● **Problem**: The expected output is the line with "14. Weighing. No" followed by every remaining line of the entries, all repeated exactly.

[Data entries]
----

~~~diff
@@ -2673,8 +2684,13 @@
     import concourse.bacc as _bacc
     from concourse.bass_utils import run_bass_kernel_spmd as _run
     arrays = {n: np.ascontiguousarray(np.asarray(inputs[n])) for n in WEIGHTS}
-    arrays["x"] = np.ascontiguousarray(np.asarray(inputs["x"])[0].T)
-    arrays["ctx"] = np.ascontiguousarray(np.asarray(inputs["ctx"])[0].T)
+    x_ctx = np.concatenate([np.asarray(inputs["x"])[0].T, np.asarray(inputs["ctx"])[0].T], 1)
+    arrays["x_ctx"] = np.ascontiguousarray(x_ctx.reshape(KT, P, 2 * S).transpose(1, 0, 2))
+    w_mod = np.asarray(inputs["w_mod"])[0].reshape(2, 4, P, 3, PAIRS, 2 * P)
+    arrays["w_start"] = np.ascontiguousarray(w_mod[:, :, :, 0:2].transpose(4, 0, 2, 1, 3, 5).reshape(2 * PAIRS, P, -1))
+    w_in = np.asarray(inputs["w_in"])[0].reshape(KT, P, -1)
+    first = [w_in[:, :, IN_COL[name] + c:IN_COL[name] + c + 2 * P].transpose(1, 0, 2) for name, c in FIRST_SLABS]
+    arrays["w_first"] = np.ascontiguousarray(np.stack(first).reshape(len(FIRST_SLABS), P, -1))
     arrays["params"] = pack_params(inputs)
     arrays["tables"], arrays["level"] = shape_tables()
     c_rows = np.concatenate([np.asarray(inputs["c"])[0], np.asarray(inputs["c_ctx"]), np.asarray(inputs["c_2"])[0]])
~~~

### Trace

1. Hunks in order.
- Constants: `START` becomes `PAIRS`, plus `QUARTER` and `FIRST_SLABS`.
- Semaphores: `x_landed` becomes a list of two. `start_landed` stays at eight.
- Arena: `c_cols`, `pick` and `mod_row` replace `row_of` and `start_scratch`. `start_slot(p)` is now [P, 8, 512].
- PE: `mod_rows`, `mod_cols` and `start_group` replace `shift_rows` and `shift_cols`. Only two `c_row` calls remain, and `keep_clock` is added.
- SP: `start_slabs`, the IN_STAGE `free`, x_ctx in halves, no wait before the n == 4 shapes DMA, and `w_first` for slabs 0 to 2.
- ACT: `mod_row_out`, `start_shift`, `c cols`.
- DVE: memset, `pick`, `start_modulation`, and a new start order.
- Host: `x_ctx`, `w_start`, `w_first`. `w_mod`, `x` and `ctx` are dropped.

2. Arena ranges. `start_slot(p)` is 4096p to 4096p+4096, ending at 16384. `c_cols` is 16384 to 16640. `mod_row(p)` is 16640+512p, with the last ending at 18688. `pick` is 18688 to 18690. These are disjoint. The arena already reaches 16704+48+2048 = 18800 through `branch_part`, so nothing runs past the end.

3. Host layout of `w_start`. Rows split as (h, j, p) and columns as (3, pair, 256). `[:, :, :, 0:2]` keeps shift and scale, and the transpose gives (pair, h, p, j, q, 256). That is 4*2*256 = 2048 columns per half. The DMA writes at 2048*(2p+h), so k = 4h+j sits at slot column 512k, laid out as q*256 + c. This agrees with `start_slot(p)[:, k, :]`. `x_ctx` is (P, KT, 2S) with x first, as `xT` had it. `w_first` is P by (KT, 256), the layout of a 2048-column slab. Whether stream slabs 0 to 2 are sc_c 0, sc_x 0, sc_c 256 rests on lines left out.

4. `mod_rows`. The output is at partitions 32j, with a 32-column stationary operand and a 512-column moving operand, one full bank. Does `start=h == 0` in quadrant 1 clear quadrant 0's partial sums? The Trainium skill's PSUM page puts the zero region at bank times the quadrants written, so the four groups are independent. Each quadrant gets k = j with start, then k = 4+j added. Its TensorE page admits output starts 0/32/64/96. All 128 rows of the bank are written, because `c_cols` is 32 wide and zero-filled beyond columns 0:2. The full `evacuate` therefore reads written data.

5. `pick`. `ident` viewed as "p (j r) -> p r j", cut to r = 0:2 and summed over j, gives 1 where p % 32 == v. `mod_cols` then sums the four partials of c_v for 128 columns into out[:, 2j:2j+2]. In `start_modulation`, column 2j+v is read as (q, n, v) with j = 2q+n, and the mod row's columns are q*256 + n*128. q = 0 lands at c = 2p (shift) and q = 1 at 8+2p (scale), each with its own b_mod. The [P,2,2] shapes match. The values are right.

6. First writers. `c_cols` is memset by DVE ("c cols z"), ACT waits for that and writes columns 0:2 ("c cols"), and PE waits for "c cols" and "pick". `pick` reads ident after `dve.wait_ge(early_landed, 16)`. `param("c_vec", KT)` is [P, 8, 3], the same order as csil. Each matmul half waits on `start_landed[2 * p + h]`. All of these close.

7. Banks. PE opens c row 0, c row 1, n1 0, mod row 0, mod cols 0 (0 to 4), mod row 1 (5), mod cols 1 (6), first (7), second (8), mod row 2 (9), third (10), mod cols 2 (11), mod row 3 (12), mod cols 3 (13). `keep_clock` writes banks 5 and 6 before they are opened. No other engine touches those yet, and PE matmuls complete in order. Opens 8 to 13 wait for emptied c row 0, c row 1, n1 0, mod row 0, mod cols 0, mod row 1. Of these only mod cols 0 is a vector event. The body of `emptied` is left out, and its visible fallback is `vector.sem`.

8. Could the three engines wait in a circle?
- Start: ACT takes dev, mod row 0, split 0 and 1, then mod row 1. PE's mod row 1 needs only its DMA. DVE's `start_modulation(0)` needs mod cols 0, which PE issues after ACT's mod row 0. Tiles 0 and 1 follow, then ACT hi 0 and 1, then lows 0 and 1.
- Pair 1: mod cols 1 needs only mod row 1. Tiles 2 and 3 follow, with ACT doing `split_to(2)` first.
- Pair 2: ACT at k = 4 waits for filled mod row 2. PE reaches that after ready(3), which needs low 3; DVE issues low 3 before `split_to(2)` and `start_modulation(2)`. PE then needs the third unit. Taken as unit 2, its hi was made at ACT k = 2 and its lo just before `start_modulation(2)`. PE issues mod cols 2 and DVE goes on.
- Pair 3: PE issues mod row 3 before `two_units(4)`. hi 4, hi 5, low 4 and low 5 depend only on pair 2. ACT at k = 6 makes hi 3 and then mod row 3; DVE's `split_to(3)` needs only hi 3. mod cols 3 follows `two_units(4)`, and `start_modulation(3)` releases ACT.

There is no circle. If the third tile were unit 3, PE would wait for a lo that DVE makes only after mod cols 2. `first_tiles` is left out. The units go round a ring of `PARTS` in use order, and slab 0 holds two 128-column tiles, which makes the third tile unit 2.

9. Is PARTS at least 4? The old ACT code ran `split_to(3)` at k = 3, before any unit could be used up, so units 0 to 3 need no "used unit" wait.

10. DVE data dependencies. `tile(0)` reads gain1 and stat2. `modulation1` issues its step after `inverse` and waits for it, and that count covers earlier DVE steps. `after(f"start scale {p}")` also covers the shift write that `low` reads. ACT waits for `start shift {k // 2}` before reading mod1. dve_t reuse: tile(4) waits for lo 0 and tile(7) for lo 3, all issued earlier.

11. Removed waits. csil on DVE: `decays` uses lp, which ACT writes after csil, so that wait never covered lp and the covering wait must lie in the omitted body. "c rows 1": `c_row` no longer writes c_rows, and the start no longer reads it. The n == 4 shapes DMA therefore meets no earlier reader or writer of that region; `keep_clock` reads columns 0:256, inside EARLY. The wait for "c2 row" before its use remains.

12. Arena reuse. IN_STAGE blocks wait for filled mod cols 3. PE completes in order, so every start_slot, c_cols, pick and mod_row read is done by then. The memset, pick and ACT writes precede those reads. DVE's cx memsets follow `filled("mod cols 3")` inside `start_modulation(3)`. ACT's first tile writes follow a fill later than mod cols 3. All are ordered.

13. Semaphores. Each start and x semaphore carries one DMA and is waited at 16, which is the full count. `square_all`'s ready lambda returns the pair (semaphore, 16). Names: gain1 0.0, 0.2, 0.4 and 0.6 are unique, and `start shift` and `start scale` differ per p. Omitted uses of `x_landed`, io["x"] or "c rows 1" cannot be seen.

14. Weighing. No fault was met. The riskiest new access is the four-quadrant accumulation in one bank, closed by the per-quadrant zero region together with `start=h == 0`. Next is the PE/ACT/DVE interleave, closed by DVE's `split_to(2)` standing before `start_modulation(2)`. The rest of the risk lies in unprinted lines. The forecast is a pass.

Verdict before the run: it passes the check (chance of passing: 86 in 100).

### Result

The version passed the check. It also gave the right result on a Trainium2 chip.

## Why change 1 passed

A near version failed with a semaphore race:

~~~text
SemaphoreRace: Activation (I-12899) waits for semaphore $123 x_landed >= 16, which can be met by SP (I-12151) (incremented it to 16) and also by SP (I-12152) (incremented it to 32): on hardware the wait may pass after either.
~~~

----

● **The completed task**:
14. Weighing. No fault was met. The riskiest new access is the four-quadrant accumulation in one bank, closed by the per-quadrant zero region together with `start=h == 0`. Next is the PE/ACT/DVE interleave, closed by DVE's `split_to(2)` standing before `start_modulation(2)`. The rest of the risk lies in unprinted lines. The forecast is a pass.

Verdict before the run: it passes the check (chance of passing: 86 in 100).

### Result

The version passed the check. It also gave the right result on a Trainium2 chip.

## Why change 1 passed

A near version failed with a semaphore race:

~~~text
SemaphoreRace: Activation (I-12899) waits for semaphore $123 x_landed >= 16, which can be met by SP (I-12151) (incremented it to 16) and also by SP (I-12152) (incremented it to 32): on hardware the wait may pass after either.
~~~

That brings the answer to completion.